Records contained in a dataset
________
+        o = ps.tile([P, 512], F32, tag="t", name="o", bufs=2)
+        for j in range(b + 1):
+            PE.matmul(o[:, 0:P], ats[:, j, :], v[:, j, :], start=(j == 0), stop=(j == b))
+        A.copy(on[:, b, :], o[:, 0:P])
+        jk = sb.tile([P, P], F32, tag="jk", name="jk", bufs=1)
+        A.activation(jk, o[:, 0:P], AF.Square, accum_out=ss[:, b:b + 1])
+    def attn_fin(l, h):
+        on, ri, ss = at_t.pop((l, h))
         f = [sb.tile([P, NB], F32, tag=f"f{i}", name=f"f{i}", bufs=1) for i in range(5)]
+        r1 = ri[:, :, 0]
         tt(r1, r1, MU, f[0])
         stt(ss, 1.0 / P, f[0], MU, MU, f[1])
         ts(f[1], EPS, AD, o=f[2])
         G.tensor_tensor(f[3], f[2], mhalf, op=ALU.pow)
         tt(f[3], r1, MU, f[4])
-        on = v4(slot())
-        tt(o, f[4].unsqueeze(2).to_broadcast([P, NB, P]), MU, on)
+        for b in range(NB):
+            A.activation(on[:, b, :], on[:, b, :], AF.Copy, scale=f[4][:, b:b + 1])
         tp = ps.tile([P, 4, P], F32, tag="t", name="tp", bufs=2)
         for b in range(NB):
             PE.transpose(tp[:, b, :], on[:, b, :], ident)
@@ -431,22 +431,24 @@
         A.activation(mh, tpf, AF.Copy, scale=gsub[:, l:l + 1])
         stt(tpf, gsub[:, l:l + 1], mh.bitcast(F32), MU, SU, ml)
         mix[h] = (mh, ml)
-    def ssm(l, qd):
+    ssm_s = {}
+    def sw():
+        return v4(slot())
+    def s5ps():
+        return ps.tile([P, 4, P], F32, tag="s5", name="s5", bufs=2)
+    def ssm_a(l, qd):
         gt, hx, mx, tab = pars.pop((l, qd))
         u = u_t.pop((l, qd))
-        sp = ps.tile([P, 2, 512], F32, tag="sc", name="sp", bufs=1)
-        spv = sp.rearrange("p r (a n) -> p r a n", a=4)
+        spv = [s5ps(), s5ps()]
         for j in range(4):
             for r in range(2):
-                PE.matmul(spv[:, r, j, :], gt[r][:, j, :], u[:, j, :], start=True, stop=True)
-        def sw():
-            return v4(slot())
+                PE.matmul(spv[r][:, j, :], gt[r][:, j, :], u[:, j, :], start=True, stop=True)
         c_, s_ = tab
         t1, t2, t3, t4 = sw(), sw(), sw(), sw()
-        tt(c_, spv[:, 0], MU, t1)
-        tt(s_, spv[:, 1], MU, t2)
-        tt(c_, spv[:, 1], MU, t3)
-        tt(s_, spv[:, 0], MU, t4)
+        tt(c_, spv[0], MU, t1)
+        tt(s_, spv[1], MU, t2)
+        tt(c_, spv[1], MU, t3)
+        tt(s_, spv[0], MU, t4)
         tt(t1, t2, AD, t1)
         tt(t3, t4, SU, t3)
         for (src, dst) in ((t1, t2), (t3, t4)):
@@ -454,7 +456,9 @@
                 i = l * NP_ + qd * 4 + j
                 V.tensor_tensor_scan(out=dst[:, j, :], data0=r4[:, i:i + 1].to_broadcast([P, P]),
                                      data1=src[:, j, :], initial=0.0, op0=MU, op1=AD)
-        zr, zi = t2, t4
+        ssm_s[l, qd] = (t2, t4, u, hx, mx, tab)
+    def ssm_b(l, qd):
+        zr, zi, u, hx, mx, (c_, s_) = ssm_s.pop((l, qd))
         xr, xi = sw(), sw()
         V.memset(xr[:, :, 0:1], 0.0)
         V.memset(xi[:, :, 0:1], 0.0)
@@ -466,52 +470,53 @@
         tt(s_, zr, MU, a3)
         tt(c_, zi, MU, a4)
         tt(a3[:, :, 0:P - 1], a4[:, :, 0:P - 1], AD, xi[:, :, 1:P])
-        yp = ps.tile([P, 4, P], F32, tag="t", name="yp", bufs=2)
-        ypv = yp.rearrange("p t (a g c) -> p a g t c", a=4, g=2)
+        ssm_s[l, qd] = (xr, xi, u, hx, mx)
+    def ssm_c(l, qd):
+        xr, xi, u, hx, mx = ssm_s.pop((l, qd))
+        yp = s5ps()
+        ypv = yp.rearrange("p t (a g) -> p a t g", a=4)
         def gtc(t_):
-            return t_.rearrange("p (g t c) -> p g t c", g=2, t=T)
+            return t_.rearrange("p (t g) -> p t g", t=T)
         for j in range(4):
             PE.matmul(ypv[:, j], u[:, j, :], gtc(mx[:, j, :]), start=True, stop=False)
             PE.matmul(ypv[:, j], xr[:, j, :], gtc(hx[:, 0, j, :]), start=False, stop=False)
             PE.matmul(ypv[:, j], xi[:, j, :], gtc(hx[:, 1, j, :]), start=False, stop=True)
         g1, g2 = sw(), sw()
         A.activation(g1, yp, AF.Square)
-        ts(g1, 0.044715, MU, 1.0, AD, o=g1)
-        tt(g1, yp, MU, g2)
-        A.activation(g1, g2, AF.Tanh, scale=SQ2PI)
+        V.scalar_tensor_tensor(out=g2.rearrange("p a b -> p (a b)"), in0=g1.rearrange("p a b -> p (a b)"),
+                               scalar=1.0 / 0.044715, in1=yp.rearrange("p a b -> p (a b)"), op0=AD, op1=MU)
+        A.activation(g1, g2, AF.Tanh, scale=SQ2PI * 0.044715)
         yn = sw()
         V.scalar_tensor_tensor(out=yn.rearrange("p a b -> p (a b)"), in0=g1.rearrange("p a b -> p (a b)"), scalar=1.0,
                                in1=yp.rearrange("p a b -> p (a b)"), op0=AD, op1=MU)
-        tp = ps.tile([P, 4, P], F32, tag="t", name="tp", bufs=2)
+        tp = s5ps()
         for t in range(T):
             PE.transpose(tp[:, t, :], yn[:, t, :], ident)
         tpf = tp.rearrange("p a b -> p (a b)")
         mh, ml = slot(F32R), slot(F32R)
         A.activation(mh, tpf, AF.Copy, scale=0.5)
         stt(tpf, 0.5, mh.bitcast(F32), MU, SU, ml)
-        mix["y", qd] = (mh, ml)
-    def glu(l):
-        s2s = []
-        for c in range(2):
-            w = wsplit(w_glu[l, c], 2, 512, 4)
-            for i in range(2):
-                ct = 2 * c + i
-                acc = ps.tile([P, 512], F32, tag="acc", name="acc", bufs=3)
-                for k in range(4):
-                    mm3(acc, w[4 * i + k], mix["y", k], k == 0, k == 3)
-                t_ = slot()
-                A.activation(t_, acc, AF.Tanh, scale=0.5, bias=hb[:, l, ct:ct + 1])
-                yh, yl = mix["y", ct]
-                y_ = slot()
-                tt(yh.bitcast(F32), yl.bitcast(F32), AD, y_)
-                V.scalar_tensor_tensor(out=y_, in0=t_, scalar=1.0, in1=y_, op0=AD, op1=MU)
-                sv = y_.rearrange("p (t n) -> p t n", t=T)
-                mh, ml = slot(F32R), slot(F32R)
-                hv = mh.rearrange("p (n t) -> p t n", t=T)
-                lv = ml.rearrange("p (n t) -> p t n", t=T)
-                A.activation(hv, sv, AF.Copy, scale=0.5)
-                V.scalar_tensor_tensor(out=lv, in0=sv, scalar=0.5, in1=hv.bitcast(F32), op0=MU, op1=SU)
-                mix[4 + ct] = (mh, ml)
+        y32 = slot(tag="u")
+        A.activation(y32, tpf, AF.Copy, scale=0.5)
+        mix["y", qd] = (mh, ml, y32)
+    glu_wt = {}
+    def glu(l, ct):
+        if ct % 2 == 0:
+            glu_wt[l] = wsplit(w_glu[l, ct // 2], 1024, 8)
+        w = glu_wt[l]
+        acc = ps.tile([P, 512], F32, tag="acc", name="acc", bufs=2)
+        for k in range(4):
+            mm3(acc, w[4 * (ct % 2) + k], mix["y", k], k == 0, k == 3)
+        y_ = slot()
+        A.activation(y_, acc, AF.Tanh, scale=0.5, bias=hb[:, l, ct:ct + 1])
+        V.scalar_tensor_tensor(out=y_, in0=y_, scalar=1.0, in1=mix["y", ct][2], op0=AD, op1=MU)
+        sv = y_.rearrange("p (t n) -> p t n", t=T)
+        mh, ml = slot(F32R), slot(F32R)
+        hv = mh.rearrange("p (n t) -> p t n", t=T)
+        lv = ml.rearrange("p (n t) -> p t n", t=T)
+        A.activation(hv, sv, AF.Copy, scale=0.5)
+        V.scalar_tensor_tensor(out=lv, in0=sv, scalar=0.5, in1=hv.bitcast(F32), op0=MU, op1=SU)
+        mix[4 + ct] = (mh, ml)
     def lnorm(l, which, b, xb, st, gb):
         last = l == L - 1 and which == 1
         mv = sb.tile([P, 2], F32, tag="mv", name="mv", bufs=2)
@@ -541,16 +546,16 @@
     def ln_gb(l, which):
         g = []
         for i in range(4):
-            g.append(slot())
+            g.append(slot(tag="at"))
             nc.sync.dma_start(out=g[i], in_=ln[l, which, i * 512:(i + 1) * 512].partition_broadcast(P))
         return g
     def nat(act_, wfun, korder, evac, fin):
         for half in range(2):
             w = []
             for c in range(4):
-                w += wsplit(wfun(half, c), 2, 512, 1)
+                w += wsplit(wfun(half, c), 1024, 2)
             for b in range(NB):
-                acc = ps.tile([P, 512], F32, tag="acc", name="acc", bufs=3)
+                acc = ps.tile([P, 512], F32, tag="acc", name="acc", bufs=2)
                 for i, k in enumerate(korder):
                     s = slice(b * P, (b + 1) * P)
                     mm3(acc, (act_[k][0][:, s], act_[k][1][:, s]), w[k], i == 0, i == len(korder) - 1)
________
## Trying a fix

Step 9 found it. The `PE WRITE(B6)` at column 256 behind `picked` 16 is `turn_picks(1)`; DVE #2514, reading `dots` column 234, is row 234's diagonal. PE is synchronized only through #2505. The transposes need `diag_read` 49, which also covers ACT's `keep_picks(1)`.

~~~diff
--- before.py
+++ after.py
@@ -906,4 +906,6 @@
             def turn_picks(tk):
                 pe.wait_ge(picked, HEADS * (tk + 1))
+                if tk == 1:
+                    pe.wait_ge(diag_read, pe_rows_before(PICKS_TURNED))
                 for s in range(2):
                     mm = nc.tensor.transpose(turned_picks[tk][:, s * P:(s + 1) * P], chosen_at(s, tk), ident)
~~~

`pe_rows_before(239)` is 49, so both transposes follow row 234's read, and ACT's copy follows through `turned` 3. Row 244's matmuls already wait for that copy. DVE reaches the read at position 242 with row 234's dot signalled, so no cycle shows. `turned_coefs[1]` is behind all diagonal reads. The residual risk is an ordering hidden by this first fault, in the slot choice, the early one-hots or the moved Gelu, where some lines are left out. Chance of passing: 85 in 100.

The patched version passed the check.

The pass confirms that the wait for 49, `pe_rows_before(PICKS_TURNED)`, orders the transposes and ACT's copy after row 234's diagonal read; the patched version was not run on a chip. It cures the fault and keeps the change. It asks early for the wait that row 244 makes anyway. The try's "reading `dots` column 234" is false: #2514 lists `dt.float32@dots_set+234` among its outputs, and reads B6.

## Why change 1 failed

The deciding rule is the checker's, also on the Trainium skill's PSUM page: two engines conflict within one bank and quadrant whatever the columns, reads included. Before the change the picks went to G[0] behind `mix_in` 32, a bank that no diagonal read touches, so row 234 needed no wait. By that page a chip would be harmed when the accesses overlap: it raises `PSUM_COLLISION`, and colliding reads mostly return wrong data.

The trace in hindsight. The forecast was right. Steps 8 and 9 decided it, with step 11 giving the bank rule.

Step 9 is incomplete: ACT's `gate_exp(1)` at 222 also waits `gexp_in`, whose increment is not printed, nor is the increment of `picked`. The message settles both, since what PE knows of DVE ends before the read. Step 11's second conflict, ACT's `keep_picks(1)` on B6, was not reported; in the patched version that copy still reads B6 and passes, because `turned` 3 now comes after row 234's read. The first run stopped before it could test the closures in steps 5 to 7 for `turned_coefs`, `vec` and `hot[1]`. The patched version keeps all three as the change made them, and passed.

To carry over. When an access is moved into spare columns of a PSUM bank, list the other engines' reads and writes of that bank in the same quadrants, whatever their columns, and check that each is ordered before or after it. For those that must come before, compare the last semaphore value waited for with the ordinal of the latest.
________
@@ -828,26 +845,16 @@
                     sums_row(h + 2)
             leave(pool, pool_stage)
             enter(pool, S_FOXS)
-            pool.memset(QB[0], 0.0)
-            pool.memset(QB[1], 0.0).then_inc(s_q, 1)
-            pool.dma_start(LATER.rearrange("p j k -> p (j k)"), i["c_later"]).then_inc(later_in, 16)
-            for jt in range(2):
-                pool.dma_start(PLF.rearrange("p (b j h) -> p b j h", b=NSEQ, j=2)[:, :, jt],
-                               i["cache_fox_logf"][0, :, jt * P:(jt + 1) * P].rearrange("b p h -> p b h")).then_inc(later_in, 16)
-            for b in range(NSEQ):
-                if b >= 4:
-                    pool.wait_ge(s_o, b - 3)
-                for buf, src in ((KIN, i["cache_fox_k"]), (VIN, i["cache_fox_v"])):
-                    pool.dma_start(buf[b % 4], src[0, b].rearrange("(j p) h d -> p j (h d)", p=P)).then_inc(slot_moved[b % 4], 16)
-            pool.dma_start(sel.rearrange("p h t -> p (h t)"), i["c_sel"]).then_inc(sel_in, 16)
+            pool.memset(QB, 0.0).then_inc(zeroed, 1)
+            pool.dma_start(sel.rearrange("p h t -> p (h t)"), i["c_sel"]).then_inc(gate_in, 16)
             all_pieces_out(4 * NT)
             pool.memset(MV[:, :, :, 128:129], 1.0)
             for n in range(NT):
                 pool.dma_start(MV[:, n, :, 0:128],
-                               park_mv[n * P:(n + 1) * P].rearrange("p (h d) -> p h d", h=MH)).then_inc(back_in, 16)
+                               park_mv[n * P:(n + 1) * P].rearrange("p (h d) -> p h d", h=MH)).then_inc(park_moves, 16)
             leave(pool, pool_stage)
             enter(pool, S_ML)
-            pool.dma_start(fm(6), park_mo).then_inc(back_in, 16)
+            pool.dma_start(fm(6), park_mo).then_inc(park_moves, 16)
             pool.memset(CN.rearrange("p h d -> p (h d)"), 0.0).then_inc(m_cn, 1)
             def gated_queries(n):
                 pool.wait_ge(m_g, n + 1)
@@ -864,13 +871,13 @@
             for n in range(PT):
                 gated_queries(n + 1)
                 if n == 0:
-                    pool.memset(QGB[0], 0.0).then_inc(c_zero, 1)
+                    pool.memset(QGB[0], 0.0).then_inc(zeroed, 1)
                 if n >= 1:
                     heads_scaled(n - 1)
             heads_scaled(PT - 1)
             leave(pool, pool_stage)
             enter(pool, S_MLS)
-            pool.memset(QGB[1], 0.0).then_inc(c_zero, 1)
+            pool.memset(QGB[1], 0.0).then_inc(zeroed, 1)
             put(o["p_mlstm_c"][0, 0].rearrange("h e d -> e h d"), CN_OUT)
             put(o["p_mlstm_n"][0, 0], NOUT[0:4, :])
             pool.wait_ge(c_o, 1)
________
→ **THE TASK**:
If a line in the records above holds the string "which", copy it out.

→ **ANSWER SECTION**:
     def lnorm(l, which, b, xb, st, gb):
         last = l == L - 1 and which == 1
     def ln_gb(l, which):
             nc.sync.dma_start(out=g[i], in_=ln[l, which, i * 512:(i + 1) * 512].partition_broadcast(P))
Step 9 found it. The `PE WRITE(B6)` at column 256 behind `picked` 16 is `turn_picks(1)`; DVE #2514, reading `dots` column 234, is row 234's diagonal. PE is synchronized only through #2505. The transposes need `diag_read` 49, which also covers ACT's `keep_picks(1)`.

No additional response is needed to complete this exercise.